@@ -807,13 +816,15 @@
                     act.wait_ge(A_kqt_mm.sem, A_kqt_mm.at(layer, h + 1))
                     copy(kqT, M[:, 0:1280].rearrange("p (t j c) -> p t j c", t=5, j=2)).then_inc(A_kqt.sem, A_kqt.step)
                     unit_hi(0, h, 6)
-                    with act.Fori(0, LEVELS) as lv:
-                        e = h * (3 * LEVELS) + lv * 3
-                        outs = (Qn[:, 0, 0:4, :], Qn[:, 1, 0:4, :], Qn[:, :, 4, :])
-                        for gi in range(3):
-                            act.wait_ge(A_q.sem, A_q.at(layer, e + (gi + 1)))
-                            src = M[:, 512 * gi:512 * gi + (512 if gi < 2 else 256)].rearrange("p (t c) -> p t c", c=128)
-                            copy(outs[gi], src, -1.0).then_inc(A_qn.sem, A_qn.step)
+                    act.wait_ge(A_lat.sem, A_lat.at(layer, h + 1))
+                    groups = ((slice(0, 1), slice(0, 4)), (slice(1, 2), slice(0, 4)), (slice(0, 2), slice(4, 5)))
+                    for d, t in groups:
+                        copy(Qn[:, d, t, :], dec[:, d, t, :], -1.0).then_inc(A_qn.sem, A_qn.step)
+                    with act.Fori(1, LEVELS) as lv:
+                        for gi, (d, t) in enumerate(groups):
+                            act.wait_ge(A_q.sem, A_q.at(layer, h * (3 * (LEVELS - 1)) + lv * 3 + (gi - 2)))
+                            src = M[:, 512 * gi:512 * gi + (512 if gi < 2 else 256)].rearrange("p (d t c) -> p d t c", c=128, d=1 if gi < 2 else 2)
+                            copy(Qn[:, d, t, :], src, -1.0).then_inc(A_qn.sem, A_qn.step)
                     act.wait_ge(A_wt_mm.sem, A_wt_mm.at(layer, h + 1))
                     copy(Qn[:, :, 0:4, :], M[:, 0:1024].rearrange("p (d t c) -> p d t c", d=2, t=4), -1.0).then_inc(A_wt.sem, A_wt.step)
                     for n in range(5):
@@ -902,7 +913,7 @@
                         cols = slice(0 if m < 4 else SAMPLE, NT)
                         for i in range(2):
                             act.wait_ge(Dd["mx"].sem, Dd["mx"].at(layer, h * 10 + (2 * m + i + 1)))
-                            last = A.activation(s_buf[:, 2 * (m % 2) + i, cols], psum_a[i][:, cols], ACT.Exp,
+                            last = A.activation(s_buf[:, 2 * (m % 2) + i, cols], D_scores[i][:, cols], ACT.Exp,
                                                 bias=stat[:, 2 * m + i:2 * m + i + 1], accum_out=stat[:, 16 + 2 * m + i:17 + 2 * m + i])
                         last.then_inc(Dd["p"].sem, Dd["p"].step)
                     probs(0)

####################

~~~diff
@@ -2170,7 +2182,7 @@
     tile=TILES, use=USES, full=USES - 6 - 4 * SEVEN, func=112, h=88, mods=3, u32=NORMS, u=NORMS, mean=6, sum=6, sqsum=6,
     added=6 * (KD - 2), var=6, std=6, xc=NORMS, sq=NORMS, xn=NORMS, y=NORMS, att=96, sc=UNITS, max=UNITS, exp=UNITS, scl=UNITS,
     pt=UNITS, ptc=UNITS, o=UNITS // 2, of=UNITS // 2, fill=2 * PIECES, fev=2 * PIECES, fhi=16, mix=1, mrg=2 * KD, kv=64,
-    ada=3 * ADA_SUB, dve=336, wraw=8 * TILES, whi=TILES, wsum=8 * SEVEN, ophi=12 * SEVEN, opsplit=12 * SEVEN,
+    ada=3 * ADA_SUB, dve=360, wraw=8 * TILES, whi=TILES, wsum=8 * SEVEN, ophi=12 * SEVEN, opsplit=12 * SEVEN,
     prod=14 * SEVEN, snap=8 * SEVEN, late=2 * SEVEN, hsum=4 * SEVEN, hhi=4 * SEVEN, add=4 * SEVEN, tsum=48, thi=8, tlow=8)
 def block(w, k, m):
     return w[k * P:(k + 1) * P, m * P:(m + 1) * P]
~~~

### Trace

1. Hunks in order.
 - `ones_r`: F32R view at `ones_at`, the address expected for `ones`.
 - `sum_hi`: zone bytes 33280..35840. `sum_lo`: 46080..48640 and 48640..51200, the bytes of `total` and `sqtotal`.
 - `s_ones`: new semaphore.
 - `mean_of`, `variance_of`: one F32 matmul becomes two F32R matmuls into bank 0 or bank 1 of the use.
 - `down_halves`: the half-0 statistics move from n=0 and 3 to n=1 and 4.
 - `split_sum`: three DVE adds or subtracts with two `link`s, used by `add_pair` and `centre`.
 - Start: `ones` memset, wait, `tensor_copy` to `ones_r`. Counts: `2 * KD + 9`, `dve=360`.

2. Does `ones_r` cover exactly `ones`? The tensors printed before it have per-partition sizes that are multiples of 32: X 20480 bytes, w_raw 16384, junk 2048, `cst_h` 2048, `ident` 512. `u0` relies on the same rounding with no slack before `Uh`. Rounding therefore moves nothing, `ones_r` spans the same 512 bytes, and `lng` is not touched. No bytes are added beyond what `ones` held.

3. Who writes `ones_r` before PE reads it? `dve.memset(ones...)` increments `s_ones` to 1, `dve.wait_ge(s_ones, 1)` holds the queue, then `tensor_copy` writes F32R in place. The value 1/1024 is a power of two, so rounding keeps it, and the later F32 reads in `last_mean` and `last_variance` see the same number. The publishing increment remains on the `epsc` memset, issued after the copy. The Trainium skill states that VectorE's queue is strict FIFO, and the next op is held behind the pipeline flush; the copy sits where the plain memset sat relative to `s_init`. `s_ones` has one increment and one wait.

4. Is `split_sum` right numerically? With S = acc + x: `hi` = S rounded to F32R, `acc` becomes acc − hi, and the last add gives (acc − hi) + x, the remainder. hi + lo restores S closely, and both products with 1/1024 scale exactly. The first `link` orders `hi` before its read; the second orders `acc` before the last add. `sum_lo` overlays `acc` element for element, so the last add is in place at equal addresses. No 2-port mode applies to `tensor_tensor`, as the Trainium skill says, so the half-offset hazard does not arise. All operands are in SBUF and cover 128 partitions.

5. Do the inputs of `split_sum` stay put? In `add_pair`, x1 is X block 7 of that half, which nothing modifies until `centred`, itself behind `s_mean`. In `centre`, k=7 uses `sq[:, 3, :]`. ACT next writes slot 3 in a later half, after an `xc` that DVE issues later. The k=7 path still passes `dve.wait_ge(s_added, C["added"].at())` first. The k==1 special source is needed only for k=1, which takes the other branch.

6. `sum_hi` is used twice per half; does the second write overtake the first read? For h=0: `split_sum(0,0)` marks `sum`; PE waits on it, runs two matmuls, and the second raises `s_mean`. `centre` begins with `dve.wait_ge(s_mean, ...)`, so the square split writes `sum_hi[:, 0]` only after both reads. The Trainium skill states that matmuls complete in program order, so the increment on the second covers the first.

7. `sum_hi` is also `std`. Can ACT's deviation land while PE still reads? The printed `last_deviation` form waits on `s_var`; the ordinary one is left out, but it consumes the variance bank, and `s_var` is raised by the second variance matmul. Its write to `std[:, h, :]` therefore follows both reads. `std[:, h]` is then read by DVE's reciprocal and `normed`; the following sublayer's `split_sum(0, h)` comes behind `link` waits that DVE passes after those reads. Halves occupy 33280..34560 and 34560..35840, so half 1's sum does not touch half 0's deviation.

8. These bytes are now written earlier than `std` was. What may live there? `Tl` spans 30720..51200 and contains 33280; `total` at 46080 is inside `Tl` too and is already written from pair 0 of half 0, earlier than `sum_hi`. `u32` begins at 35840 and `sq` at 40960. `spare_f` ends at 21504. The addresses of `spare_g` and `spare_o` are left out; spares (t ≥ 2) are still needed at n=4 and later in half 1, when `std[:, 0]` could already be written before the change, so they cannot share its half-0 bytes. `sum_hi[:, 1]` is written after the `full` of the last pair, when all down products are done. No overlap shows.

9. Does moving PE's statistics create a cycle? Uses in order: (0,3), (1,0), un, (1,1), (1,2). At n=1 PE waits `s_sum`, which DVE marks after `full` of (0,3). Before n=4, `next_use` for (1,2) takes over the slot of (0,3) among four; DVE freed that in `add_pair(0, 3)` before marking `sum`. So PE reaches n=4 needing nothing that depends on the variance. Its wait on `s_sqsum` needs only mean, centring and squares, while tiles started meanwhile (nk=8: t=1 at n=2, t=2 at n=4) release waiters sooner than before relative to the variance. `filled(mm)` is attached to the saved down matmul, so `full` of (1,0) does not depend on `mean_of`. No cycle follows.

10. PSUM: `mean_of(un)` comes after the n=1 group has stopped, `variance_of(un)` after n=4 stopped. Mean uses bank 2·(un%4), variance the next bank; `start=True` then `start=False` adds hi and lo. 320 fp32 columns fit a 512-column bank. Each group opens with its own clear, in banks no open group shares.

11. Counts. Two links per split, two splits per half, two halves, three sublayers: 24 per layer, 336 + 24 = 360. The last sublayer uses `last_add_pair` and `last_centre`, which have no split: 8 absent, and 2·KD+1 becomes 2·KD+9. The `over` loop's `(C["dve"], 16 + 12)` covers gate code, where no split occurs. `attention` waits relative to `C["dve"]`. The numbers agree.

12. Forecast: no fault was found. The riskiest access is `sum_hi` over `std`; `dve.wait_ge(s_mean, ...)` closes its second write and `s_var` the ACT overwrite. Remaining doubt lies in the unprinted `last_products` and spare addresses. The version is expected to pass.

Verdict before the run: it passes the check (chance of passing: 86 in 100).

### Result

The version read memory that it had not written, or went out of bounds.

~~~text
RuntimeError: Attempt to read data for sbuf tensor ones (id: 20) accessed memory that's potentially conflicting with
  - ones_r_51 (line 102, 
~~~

####################

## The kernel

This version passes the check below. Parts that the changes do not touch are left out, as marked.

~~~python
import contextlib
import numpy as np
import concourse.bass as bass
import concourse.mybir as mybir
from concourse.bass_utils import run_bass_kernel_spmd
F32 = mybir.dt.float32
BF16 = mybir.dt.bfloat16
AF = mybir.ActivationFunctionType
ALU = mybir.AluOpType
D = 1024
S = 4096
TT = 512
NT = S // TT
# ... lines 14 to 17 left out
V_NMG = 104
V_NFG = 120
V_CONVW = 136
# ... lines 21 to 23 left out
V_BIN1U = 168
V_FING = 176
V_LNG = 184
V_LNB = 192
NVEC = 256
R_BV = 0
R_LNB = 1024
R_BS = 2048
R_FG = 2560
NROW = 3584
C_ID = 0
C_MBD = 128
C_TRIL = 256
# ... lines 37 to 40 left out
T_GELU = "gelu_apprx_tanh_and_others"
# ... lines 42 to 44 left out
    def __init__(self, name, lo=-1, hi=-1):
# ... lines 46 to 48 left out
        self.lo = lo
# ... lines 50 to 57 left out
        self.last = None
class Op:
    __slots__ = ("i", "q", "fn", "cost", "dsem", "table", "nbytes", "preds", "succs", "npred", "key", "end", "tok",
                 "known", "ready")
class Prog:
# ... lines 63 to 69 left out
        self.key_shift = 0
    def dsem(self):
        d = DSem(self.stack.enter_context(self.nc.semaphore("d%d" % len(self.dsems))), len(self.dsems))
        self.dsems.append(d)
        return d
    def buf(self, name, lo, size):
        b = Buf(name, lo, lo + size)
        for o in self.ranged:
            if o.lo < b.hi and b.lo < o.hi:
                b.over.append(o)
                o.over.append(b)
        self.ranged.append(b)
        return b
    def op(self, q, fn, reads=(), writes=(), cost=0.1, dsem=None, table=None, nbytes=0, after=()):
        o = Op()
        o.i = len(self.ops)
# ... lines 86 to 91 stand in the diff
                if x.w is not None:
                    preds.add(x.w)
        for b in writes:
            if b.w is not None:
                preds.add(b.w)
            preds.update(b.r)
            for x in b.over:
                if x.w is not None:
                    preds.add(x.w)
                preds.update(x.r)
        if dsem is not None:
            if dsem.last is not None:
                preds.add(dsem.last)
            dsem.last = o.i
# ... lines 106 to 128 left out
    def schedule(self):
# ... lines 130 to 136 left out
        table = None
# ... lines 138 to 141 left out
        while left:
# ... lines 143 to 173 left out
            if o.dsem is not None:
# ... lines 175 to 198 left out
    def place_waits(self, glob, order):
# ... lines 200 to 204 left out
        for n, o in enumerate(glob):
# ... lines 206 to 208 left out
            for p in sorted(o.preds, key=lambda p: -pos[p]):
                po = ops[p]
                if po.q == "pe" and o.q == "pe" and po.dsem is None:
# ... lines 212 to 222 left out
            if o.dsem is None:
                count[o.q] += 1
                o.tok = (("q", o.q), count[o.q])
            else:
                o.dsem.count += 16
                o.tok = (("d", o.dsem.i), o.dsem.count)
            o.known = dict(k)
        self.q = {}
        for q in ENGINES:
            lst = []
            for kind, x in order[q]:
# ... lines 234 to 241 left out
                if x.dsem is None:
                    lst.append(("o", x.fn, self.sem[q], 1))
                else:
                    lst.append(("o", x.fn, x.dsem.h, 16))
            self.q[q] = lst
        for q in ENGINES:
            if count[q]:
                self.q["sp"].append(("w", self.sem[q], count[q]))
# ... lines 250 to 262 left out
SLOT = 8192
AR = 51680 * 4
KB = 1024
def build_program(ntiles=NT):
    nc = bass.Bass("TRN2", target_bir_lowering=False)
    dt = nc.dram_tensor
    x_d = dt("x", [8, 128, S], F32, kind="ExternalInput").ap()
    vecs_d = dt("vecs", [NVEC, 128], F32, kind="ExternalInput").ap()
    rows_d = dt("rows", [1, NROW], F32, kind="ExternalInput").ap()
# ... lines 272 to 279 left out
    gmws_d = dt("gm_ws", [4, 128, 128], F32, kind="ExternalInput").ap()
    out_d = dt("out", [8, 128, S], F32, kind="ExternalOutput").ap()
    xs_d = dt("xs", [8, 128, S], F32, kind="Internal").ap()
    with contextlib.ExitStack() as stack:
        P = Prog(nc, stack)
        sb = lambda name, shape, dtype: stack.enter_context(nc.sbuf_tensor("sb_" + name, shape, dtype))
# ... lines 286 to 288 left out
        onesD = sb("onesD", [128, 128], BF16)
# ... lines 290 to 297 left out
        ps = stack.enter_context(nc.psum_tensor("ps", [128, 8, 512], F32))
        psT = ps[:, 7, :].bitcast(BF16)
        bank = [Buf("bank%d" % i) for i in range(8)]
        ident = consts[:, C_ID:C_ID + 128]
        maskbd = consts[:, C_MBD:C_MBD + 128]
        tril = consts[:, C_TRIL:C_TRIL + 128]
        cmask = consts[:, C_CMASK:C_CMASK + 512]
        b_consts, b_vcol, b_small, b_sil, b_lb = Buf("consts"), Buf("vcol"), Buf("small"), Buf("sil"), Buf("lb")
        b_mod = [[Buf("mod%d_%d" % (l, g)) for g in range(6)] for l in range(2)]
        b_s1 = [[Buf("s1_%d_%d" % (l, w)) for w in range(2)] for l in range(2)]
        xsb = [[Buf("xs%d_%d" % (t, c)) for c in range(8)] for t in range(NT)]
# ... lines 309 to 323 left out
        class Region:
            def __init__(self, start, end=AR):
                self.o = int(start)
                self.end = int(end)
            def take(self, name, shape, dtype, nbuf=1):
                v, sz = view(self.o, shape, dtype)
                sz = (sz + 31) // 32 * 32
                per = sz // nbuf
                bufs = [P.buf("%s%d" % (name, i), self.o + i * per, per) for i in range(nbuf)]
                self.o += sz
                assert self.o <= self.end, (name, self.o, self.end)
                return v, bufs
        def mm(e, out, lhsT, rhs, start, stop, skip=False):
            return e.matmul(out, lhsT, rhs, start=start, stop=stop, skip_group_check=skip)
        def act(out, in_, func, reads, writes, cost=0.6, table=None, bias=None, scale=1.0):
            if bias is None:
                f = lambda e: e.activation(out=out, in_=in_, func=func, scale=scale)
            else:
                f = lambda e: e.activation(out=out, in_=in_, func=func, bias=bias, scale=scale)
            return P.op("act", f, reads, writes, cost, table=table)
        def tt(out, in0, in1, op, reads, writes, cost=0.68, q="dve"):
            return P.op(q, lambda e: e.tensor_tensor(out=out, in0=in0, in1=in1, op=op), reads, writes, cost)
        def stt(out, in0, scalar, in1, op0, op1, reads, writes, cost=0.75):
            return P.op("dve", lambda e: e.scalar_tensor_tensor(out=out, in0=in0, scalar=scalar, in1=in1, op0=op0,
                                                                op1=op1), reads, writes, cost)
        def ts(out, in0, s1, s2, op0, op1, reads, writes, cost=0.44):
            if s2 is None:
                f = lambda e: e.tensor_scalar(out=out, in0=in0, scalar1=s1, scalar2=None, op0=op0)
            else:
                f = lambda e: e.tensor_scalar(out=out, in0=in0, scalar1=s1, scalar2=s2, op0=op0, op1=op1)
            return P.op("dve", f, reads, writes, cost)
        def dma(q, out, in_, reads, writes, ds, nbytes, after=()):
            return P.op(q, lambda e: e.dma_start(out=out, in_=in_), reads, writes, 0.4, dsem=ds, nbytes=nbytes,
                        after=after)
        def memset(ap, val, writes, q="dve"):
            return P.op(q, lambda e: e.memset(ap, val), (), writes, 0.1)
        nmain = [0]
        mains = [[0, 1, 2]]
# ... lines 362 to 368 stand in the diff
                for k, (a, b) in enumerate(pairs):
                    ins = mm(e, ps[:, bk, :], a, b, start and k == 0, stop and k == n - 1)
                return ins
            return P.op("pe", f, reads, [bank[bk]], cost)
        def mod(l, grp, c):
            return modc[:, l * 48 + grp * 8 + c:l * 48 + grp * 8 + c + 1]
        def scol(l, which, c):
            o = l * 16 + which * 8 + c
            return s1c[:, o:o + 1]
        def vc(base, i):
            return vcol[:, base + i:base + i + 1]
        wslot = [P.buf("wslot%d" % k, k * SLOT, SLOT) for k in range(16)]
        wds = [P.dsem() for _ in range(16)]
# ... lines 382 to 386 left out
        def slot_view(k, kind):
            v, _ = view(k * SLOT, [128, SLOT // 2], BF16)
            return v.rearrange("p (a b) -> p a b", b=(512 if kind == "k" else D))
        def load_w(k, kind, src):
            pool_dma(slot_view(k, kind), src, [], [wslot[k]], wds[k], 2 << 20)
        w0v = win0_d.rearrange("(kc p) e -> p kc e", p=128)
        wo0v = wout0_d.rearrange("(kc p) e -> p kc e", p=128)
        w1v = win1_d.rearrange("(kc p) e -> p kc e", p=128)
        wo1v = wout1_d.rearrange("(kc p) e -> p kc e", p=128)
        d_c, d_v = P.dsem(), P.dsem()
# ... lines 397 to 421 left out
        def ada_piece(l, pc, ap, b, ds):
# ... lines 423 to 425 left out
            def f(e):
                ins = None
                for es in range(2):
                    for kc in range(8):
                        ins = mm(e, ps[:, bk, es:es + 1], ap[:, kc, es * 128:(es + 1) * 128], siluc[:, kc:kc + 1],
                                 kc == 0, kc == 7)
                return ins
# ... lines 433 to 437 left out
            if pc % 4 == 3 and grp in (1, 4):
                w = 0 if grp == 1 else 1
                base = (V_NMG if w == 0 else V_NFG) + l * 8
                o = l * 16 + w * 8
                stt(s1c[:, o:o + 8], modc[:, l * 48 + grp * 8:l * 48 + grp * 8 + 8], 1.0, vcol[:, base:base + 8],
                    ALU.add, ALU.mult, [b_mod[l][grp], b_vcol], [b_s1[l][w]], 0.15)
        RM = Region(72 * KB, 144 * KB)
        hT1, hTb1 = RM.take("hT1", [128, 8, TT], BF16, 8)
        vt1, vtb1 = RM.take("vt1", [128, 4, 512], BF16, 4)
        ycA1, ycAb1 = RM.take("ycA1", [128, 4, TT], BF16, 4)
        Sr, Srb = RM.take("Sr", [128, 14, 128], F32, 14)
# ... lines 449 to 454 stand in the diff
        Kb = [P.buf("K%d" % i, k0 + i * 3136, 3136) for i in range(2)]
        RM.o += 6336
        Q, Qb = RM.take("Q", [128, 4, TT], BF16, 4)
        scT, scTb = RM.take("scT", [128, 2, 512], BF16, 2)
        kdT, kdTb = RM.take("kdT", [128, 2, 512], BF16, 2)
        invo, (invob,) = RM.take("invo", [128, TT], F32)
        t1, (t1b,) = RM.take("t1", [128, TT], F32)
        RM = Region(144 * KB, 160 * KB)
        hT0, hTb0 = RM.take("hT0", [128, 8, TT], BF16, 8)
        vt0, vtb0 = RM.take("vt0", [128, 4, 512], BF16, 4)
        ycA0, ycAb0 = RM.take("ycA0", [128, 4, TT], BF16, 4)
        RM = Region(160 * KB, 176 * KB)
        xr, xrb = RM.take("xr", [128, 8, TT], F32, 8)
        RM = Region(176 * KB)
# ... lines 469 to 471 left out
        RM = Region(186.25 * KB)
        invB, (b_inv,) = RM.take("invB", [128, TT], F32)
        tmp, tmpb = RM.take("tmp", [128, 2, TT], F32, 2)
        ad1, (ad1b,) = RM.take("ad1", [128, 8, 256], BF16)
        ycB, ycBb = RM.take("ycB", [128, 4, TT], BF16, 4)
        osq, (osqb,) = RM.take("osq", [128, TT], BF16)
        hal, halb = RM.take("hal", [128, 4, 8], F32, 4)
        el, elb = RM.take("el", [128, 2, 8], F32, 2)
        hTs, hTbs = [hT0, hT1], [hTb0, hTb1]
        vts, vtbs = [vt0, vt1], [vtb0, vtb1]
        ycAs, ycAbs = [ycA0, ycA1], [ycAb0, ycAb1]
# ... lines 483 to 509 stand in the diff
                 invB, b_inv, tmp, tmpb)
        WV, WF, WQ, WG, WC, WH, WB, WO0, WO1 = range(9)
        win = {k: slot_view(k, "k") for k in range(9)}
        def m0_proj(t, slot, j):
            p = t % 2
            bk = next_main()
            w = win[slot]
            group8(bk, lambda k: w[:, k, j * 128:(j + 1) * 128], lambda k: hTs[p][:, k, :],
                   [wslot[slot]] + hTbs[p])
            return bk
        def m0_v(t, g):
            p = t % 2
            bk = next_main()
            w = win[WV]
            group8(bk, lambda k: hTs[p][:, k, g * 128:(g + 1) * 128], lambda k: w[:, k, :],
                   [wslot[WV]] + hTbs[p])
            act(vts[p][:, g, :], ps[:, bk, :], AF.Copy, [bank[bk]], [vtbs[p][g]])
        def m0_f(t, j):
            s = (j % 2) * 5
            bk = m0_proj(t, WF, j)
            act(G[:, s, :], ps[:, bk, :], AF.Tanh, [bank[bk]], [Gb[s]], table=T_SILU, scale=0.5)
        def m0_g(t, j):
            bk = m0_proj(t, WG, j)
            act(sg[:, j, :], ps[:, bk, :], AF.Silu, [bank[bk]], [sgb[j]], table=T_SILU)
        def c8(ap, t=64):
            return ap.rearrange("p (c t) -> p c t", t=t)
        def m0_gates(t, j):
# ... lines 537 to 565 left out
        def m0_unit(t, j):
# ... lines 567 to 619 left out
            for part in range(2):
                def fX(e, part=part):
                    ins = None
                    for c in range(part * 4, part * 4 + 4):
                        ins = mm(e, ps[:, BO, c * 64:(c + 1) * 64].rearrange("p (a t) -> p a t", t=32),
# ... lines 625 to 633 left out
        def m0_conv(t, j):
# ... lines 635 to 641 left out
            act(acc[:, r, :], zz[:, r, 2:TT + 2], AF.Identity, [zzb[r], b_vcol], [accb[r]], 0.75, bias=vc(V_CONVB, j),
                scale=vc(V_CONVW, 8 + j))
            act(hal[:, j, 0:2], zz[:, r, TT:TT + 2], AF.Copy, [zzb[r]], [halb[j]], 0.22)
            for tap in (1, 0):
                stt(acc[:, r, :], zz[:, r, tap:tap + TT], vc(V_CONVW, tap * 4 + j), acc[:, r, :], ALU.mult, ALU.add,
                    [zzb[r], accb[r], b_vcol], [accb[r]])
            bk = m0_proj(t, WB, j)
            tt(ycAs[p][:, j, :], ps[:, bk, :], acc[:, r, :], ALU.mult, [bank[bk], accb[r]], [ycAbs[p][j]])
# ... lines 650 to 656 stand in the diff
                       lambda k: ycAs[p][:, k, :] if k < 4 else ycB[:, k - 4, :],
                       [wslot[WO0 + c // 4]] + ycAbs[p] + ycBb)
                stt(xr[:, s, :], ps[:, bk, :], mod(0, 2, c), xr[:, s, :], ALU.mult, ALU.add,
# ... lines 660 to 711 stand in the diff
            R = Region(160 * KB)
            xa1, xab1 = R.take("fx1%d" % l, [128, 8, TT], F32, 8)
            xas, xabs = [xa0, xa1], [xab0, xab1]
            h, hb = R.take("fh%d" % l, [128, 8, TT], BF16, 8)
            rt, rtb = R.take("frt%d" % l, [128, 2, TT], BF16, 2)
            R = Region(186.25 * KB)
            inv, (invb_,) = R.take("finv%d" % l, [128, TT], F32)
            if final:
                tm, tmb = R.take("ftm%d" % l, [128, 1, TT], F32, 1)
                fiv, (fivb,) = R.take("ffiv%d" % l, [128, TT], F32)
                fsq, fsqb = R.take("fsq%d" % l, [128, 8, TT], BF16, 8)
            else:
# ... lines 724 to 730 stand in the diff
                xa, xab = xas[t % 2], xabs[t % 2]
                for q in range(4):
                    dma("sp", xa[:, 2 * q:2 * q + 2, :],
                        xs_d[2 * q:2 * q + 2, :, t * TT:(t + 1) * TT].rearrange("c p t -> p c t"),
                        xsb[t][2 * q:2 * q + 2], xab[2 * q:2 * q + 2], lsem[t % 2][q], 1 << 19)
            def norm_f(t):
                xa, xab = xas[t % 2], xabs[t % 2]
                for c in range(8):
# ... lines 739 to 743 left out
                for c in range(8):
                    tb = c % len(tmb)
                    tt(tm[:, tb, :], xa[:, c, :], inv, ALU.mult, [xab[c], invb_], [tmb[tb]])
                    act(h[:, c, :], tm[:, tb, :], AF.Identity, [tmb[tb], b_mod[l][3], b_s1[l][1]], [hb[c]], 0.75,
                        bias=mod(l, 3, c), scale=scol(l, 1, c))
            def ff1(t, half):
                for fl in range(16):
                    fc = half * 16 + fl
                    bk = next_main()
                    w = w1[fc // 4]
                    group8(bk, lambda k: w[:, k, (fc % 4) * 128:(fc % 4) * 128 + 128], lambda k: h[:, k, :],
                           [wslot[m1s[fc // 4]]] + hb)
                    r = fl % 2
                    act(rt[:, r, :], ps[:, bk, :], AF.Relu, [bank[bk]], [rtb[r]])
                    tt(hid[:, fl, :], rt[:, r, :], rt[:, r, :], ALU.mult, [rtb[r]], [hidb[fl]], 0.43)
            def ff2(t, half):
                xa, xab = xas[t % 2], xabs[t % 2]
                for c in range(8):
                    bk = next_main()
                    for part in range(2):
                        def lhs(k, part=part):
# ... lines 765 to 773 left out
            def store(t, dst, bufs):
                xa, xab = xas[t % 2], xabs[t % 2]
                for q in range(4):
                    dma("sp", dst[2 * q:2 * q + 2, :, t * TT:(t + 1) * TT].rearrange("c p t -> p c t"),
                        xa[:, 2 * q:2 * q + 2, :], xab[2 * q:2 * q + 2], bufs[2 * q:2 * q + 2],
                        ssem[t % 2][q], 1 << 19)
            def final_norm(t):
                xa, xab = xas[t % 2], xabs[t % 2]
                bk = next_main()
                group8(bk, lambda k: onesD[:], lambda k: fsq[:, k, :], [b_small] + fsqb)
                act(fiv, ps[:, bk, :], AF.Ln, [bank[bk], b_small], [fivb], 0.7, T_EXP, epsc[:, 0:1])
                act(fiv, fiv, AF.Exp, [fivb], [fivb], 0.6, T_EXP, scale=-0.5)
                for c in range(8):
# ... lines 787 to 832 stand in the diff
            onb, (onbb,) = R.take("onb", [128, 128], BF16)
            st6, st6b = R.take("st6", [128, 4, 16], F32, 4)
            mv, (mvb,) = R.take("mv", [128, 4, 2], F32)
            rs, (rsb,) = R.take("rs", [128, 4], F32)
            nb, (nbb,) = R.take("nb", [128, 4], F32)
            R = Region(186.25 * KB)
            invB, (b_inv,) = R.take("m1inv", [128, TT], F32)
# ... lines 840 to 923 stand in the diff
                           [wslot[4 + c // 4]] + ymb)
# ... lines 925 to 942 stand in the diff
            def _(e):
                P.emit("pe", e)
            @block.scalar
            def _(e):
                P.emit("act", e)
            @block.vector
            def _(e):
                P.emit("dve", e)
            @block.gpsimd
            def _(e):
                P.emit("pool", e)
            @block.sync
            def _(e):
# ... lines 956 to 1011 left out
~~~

####################

| Task requirements |
Lines above with the string "used" need to be found and copied.

| Solution |
 - `split_sum`: three DVE adds or subtracts with two `link`s, used by `add_pair` and `centre`.
6. `sum_hi` is used twice per half; does the second write overtake the first read? For h=0: `split_sum(0,0)` marks `sum`; PE waits on it, runs two matmuls, and the second raises `s_mean`. `centre` begins with `dve.wait_ge(s_mean, ...)`, so the square split writes `sum_hi[:, 0]` only after both reads. The Trainium skill states that matmuls complete in program order, so the increment on the second covers the first.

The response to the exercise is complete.